From the line with "169.5 us, 13% |" through the line with "- the sum of", repeat the entries verbatim, both end lines included, and add nothing.

>>

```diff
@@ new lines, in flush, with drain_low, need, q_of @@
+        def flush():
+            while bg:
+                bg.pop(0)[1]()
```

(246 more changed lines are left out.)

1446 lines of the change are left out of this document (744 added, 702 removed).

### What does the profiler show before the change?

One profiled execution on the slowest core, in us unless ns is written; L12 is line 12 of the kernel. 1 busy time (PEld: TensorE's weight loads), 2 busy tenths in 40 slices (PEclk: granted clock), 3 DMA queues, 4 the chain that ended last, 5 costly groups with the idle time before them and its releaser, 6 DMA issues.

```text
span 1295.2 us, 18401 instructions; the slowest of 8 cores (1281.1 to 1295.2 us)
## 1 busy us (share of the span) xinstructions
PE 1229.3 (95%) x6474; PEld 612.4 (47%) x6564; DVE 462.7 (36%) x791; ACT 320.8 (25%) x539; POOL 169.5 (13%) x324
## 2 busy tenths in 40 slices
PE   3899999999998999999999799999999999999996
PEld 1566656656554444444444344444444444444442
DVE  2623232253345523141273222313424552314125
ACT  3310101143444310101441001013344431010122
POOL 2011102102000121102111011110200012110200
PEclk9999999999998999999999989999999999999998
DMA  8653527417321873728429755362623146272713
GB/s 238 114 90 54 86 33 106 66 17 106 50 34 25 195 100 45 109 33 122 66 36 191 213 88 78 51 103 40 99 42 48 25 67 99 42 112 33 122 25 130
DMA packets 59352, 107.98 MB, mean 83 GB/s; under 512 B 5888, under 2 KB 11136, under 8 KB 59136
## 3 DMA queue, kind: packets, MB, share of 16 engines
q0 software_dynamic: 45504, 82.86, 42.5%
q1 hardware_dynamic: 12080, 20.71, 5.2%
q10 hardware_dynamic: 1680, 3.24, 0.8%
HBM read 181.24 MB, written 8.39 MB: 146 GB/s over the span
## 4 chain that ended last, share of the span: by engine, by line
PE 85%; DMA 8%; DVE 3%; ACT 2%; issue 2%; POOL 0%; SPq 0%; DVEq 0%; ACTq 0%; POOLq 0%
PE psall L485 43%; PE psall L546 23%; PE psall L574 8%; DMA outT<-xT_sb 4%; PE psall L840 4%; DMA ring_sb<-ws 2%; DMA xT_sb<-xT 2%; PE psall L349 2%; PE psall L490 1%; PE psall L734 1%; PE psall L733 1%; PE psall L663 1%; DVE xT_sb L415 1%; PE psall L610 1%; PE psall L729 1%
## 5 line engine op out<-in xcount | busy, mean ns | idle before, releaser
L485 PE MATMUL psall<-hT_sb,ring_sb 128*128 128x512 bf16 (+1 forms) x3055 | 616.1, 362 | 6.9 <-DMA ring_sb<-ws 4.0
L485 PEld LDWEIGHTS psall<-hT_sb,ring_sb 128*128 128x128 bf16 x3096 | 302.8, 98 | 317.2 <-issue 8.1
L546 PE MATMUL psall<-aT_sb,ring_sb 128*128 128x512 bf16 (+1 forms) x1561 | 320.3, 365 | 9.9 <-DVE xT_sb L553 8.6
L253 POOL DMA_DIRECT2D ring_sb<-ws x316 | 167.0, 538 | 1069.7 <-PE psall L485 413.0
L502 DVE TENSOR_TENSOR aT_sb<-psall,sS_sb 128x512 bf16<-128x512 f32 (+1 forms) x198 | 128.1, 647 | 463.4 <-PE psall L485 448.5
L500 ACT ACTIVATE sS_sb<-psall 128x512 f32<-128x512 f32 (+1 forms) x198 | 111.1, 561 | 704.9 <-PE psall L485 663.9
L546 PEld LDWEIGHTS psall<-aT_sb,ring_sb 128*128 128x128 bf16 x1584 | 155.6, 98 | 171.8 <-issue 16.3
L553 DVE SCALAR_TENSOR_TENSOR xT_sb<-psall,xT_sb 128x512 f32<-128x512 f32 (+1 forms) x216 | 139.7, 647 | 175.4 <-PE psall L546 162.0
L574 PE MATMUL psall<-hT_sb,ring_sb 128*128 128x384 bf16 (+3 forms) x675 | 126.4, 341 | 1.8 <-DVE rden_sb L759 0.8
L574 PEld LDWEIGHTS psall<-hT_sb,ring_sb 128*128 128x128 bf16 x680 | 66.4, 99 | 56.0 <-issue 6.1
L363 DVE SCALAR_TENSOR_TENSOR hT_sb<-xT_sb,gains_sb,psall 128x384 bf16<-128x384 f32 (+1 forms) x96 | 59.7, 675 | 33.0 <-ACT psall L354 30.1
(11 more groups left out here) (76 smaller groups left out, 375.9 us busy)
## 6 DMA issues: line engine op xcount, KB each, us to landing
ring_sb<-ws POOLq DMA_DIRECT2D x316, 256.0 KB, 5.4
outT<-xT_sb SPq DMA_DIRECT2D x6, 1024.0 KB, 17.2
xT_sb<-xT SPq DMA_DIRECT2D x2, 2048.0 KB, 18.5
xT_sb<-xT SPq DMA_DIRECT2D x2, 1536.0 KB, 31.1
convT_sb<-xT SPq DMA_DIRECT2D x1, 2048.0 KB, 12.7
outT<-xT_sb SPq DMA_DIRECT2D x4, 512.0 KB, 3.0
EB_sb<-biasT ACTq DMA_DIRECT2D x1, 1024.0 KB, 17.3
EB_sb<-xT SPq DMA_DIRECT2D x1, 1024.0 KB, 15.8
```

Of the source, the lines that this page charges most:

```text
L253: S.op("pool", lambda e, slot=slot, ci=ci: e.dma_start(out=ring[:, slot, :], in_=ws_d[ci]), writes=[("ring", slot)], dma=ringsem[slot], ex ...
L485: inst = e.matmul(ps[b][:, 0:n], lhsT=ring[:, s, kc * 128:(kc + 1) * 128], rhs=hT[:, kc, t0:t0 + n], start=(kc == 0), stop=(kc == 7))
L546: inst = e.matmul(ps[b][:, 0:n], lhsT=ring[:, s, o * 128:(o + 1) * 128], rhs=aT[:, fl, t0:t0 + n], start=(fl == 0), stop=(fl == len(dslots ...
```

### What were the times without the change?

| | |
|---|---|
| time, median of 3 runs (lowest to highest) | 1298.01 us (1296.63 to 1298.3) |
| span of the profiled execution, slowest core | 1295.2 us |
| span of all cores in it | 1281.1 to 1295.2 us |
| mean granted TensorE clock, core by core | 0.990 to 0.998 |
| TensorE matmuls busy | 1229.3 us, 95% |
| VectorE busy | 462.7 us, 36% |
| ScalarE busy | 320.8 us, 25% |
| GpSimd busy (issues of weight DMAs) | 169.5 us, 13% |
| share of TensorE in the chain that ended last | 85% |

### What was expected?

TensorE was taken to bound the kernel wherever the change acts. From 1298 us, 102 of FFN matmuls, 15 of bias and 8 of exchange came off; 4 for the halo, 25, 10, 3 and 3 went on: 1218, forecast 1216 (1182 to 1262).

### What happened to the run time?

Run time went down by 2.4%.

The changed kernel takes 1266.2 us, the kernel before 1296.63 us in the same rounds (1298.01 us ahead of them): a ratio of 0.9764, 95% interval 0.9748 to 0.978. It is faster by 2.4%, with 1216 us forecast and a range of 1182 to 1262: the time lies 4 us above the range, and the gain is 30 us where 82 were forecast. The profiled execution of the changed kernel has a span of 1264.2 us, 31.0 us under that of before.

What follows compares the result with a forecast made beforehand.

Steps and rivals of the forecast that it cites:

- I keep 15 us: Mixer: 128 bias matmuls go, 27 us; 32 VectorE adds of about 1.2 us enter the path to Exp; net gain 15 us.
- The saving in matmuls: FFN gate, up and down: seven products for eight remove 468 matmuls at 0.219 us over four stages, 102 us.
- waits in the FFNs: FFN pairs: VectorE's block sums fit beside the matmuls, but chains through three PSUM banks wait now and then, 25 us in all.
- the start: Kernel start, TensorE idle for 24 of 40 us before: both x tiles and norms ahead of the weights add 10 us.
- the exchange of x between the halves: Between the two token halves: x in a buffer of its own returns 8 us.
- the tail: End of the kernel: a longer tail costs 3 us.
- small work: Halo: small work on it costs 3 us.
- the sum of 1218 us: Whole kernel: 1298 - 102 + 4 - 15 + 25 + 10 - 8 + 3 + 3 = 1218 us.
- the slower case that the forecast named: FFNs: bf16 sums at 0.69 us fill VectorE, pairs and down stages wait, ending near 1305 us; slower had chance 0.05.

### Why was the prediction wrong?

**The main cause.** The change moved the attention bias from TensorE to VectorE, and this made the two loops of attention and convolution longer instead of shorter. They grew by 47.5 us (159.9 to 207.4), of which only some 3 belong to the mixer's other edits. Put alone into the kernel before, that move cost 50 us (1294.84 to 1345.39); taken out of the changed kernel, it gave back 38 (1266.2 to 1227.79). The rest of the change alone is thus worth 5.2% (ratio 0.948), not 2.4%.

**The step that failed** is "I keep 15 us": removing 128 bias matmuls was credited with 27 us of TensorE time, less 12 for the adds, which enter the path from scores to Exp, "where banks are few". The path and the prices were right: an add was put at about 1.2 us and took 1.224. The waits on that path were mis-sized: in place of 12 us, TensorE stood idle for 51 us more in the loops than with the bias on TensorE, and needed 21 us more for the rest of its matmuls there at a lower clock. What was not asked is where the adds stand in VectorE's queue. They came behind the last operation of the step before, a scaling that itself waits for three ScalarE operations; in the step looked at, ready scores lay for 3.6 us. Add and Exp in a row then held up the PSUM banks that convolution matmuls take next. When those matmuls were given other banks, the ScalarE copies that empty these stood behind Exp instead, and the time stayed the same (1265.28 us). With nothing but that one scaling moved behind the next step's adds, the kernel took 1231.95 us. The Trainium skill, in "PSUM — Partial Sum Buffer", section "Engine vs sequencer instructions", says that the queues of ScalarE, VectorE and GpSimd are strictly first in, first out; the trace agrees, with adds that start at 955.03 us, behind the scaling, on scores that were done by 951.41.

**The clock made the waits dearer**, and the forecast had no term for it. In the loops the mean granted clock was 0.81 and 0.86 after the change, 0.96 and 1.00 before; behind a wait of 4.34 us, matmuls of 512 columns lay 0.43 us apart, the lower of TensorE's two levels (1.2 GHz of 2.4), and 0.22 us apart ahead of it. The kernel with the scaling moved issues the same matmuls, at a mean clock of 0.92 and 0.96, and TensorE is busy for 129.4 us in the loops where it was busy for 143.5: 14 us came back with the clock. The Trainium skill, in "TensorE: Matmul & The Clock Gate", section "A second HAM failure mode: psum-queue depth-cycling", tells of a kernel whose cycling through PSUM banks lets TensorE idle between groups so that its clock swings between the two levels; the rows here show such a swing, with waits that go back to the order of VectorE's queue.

<<

§ **Exercise result**
| GpSimd busy (issues of weight DMAs) | 169.5 us, 13% |
| share of TensorE in the chain that ended last | 85% |

### What was expected?

TensorE was taken to bound the kernel wherever the change acts. From 1298 us, 102 of FFN matmuls, 15 of bias and 8 of exchange came off; 4 for the halo, 25, 10, 3 and 3 went on: 1218, forecast 1216 (1182 to 1262).

### What happened to the run time?

Run time went down by 2.4%.

The changed kernel takes 1266.2 us, the kernel before 1296.63 us in the same rounds (1298.01 us ahead of them): a ratio of 0.9764, 95% interval 0.9748 to 0.978. It is faster by 2.4%, with 1216 us forecast and a range of 1182 to 1262: the time lies 4 us above the range, and the gain is 30 us where 82 were forecast. The profiled execution of the changed kernel has a span of 1264.2 us, 31.0 us under that of before.

What follows compares the result with a forecast made beforehand.

Steps and rivals of the forecast that it cites:

- I keep 15 us: Mixer: 128 bias matmuls go, 27 us; 32 VectorE adds of about 1.2 us enter the path to Exp; net gain 15 us.
- The saving in matmuls: FFN gate, up and down: seven products for eight remove 468 matmuls at 0.219 us over four stages, 102 us.
- waits in the FFNs: FFN pairs: VectorE's block sums fit beside the matmuls, but chains through three PSUM banks wait now and then, 25 us in all.
- the start: Kernel start, TensorE idle for 24 of 40 us before: both x tiles and norms ahead of the weights add 10 us.
- the exchange of x between the halves: Between the two token halves: x in a buffer of its own returns 8 us.
- the tail: End of the kernel: a longer tail costs 3 us.
- small work: Halo: small work on it costs 3 us.
- the sum of 1218 us: Whole kernel: 1298 - 102 + 4 - 15 + 25 + 10 - 8 + 3 + 3 = 1218 us.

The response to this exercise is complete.